> [The task] In the entries below, find the line with "8. Is there" and the line with "13. The gate". Return those two lines and all lines between them, exactly.

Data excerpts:

[Start of section]

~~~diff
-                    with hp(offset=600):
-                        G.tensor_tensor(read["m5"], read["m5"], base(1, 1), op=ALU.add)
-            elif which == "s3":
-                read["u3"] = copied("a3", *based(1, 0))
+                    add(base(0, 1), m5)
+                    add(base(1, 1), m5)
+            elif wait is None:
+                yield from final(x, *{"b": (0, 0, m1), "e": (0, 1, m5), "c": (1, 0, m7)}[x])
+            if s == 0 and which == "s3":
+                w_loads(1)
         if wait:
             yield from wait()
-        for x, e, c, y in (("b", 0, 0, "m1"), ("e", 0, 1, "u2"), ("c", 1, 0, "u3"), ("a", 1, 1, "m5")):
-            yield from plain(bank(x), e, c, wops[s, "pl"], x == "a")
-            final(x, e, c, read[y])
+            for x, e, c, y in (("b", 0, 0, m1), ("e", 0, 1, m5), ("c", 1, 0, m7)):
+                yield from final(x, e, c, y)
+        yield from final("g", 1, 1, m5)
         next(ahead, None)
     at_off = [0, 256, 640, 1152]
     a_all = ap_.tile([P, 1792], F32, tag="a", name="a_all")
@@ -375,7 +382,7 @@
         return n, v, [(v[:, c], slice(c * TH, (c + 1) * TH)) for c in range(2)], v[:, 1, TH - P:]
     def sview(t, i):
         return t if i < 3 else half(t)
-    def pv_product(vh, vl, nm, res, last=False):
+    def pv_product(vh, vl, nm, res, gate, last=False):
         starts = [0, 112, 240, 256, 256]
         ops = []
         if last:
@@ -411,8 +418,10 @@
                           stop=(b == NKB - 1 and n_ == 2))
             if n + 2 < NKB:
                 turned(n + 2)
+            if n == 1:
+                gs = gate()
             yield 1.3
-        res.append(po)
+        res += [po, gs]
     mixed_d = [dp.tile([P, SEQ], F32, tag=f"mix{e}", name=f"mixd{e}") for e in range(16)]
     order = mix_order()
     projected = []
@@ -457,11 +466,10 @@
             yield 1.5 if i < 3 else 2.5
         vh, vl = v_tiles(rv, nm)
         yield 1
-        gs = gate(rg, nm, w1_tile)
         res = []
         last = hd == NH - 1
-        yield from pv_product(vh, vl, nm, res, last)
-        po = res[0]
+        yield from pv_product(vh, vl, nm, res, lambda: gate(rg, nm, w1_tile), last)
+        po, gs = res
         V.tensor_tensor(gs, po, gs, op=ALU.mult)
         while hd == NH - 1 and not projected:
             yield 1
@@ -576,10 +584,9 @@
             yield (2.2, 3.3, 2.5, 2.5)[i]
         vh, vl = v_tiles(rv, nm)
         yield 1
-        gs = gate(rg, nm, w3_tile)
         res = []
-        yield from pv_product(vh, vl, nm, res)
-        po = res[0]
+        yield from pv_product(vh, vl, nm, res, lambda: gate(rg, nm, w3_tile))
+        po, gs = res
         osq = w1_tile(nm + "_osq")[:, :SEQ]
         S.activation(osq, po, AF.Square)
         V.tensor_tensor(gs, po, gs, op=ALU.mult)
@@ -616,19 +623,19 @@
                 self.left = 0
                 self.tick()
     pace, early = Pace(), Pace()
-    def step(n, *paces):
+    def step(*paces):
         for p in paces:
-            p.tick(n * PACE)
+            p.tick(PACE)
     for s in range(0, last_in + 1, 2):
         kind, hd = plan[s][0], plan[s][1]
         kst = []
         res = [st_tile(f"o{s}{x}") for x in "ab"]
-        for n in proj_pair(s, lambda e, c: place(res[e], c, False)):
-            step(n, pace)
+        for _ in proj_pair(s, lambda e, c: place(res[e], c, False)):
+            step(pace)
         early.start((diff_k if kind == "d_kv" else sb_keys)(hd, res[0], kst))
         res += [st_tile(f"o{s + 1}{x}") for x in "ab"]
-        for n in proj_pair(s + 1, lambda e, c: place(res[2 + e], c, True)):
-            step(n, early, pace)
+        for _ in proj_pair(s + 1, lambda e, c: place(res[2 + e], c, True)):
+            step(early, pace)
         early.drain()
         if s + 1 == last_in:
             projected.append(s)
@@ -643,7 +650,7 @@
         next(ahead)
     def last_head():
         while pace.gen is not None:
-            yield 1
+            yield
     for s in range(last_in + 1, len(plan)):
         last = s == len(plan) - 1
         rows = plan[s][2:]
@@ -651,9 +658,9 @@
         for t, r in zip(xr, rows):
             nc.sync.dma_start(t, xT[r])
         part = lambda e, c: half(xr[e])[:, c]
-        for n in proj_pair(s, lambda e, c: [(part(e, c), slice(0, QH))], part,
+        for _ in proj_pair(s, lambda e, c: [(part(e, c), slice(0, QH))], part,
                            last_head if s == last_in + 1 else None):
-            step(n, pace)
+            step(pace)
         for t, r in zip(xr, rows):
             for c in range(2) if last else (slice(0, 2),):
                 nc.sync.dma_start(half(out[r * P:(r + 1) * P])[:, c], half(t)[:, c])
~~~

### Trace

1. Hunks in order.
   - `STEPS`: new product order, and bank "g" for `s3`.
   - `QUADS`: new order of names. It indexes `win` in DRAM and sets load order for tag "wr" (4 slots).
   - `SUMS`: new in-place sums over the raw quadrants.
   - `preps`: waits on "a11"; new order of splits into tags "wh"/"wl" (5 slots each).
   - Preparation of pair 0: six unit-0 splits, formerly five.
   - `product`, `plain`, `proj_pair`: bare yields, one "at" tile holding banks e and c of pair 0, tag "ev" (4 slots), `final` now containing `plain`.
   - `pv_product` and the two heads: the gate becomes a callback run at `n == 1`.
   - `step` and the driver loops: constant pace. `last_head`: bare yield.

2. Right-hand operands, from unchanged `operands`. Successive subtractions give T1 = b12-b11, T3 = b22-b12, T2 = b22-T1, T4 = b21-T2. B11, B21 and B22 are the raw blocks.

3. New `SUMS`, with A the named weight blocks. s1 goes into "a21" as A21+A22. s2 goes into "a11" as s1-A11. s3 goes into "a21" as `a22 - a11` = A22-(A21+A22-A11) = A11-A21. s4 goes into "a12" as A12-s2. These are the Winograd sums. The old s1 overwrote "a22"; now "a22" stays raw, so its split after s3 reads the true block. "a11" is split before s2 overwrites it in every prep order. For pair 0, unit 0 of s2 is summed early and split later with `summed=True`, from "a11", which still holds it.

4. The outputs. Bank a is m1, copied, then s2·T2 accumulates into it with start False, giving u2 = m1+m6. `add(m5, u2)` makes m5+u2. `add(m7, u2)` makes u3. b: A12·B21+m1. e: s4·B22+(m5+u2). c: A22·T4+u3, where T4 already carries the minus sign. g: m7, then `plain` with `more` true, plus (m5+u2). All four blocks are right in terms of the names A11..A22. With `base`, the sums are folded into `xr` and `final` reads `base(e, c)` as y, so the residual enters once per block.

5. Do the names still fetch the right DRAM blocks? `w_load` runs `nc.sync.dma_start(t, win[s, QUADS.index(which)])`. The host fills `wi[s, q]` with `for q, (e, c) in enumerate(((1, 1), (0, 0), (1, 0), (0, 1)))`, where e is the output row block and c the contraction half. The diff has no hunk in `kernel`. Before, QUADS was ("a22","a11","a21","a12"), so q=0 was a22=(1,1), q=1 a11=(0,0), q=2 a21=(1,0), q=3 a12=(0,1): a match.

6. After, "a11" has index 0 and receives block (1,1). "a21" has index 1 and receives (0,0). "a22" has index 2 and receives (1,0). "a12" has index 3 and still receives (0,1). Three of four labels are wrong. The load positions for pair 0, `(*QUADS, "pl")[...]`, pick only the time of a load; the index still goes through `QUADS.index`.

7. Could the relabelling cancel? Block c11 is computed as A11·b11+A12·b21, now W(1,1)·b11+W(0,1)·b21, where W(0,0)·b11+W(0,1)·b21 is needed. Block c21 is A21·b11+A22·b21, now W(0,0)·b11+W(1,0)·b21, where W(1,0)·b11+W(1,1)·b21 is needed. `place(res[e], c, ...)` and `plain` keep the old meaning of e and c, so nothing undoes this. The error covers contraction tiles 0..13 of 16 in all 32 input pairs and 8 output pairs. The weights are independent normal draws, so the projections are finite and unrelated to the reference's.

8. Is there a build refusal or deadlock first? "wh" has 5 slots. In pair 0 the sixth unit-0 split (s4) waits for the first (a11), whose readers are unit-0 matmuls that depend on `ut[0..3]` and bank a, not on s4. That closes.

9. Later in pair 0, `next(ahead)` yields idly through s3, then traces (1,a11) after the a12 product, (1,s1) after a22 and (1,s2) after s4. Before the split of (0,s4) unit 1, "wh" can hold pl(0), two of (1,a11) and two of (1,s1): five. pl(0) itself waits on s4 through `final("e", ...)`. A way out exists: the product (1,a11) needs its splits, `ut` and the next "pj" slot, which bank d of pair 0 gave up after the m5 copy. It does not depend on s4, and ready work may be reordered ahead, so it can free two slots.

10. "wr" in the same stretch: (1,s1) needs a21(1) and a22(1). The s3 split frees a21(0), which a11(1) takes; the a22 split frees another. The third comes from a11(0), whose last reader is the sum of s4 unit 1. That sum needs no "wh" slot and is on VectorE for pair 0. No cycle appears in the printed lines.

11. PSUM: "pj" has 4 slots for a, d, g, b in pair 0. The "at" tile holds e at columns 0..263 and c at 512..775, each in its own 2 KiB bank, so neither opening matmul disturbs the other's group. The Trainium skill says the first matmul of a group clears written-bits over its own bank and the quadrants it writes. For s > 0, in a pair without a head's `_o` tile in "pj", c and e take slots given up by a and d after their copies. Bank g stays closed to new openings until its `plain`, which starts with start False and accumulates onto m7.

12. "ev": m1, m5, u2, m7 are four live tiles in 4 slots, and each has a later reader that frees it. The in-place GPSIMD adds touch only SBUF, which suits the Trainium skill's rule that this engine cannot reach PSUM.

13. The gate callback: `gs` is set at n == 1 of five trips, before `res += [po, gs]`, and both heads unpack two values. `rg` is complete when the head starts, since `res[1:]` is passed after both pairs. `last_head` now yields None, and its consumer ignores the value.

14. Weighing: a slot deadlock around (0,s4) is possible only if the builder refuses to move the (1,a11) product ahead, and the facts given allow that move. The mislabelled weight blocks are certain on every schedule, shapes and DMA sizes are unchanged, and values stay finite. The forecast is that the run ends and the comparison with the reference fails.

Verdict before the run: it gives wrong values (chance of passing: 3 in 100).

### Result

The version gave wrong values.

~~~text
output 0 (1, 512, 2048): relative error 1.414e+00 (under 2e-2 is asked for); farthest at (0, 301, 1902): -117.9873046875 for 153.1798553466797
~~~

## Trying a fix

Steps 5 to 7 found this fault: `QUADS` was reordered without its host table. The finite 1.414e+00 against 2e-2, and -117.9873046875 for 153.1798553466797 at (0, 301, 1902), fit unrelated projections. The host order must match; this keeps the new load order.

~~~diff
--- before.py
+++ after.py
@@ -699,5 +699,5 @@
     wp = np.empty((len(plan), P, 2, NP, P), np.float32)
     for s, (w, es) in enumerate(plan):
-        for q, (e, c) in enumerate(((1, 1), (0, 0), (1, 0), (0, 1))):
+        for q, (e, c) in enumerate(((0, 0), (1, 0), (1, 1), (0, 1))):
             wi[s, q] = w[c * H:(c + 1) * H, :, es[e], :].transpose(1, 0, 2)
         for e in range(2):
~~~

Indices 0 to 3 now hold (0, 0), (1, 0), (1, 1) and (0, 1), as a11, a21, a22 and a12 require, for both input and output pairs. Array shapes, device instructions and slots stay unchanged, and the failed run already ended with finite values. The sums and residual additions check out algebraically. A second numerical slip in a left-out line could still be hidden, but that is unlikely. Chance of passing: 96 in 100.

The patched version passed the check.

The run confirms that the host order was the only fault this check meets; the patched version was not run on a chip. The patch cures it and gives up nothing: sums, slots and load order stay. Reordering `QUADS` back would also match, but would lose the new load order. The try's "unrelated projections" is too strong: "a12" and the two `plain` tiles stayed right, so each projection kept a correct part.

[End of section]

> [Answer box]
8. Is there a build refusal or deadlock first? "wh" has 5 slots. In pair 0 the sixth unit-0 split (s4) waits for the first (a11), whose readers are unit-0 matmuls that depend on `ut[0..3]` and bank a, not on s4. That closes.

9. Later in pair 0, `next(ahead)` yields idly through s3, then traces (1,a11) after the a12 product, (1,s1) after a22 and (1,s2) after s4. Before the split of (0,s4) unit 1, "wh" can hold pl(0), two of (1,a11) and two of (1,s1): five. pl(0) itself waits on s4 through `final("e", ...)`. A way out exists: the product (1,a11) needs its splits, `ut` and the next "pj" slot, which bank d of pair 0 gave up after the m5 copy. It does not depend on s4, and ready work may be reordered ahead, so it can free two slots.

10. "wr" in the same stretch: (1,s1) needs a21(1) and a22(1). The s3 split frees a21(0), which a11(1) takes; the a22 split frees another. The third comes from a11(0), whose last reader is the sum of s4 unit 1. That sum needs no "wh" slot and is on VectorE for pair 0. No cycle appears in the printed lines.

11. PSUM: "pj" has 4 slots for a, d, g, b in pair 0. The "at" tile holds e at columns 0..263 and c at 512..775, each in its own 2 KiB bank, so neither opening matmul disturbs the other's group. The Trainium skill says the first matmul of a group clears written-bits over its own bank and the quadrants it writes. For s > 0, in a pair without a head's `_o` tile in "pj", c and e take slots given up by a and d after their copies. Bank g stays closed to new openings until its `plain`, which starts with start False and accumulates onto m7.

12. "ev": m1, m5, u2, m7 are four live tiles in 4 slots, and each has a later reader that frees it. The in-place GPSIMD adds touch only SBUF, which suits the Trainium skill's rule that this engine cannot reach PSUM.

13. The gate callback: `gs` is set at n == 1 of five trips, before `res += [po, gs]`, and both heads unpack two values. `rg` is complete when the head starts, since `res[1:]` is passed after both pairs. `last_head` now yields None, and its consumer ignores the value.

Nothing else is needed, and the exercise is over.